=== RECORDS TO USE ===

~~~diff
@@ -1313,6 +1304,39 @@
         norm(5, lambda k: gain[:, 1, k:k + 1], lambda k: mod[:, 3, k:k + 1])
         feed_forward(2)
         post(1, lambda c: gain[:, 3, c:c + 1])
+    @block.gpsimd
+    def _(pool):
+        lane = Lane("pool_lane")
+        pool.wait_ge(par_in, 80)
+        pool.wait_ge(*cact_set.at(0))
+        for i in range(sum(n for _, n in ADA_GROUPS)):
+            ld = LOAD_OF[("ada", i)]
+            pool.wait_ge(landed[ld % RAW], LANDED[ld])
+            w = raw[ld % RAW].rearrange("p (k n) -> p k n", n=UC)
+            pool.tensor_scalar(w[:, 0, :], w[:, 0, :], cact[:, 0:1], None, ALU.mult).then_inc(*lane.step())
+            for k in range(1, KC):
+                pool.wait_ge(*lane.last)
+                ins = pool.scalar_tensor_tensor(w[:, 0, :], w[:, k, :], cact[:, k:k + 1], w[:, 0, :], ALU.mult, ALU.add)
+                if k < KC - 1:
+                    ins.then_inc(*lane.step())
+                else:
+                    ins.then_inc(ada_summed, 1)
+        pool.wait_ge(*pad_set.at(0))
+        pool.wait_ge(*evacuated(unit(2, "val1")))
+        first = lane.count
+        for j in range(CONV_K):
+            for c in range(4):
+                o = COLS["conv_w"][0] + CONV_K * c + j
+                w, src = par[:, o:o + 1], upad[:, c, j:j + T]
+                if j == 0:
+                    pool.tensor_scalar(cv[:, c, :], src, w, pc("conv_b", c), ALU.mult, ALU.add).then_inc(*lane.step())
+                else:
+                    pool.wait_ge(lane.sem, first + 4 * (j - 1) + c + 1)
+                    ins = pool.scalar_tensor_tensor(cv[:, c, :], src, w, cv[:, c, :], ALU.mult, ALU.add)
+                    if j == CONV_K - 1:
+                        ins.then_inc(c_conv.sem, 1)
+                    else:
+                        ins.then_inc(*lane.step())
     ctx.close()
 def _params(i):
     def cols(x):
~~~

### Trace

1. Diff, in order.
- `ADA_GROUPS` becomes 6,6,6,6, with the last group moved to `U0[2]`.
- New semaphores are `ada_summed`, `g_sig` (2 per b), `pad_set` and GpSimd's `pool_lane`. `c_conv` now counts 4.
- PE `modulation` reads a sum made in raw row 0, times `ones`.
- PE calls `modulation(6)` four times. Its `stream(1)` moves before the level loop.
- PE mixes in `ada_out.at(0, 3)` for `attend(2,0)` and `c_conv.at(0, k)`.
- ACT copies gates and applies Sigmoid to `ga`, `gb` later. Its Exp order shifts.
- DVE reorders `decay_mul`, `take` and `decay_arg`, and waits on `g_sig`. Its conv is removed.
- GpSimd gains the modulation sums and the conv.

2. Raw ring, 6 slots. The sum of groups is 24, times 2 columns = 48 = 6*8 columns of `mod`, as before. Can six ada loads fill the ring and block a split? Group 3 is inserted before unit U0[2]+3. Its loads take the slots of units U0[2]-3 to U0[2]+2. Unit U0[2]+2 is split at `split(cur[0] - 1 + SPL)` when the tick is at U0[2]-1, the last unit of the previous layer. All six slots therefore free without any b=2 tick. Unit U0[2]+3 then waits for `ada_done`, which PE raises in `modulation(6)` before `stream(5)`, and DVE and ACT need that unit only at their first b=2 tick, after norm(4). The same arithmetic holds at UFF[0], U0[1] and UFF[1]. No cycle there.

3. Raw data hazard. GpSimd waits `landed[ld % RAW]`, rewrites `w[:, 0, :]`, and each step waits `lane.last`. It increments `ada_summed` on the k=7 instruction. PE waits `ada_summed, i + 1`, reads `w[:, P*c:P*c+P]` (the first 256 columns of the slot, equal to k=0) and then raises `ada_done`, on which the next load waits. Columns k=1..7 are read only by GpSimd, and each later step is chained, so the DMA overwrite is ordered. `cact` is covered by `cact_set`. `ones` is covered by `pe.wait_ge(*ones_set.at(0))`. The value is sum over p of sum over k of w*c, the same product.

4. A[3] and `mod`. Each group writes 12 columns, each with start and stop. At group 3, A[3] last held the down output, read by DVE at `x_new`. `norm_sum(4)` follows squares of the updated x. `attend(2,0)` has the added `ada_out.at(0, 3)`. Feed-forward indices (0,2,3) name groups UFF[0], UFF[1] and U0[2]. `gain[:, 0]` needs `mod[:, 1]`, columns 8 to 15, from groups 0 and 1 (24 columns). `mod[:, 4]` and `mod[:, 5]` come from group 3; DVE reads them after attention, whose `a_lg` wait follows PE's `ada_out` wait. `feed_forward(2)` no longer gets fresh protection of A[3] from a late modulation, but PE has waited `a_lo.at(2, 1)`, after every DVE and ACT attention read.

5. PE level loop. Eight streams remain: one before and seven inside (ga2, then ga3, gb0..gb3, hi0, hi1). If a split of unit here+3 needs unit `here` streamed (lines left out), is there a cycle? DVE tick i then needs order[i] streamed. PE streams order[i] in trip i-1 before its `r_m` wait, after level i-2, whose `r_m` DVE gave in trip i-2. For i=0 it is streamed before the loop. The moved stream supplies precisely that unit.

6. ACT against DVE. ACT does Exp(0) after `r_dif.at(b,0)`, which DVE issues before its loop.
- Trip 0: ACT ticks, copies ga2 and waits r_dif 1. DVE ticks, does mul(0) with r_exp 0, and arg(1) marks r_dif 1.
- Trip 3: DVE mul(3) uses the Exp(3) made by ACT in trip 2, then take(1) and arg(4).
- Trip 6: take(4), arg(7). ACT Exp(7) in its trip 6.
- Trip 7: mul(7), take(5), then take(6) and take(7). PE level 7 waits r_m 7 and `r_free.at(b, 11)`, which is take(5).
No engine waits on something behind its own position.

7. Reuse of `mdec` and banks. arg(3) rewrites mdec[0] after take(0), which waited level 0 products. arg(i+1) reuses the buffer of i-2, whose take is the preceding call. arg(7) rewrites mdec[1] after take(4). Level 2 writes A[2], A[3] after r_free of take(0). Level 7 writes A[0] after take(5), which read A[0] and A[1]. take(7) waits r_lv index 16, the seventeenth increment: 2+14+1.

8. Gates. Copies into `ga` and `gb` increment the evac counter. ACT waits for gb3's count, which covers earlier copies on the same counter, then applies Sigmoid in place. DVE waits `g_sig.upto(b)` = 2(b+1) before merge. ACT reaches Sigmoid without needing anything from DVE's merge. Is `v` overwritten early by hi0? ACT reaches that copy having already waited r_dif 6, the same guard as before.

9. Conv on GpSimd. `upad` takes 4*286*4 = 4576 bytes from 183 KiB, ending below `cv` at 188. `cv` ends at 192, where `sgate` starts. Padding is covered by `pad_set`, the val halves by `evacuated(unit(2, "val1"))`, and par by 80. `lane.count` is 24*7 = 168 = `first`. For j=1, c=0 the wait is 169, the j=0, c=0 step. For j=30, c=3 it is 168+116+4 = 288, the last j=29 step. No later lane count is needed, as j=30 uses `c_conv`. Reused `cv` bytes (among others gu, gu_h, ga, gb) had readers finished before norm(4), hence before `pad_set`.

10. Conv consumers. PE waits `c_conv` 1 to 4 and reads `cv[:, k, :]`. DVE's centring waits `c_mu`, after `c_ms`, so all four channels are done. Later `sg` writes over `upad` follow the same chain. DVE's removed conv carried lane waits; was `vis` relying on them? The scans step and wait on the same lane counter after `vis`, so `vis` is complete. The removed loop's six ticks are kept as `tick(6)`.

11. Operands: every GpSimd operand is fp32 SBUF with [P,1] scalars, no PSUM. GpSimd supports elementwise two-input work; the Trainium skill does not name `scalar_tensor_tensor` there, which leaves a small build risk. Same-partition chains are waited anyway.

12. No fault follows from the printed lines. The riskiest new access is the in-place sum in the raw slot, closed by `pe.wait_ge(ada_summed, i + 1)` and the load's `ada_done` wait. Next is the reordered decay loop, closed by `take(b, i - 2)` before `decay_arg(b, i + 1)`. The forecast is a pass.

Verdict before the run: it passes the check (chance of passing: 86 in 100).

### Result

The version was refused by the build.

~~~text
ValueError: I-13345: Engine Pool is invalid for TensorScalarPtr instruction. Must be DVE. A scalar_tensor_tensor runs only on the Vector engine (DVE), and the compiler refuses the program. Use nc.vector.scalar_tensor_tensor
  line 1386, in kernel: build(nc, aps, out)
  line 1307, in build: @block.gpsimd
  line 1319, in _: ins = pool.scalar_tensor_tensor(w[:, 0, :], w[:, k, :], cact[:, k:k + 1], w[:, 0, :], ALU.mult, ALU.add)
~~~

===

» **THE PROBLEM**: Select and copy each line from the data that includes the word "applies".

» **FINISHED EXERCISE**:
- ACT copies gates and applies Sigmoid to `ga`, `gb` later. Its Exp order shifts.
8. Gates. Copies into `ga` and `gb` increment the evac counter. ACT waits for gb3's count, which covers earlier copies on the same counter, then applies Sigmoid in place. DVE waits `g_sig.upto(b)` = 2(b+1) before merge. ACT reaches Sigmoid without needing anything from DVE's merge. Is `v` overwritten early by hi0? ACT reaches that copy having already waited r_dif 6, the same guard as before.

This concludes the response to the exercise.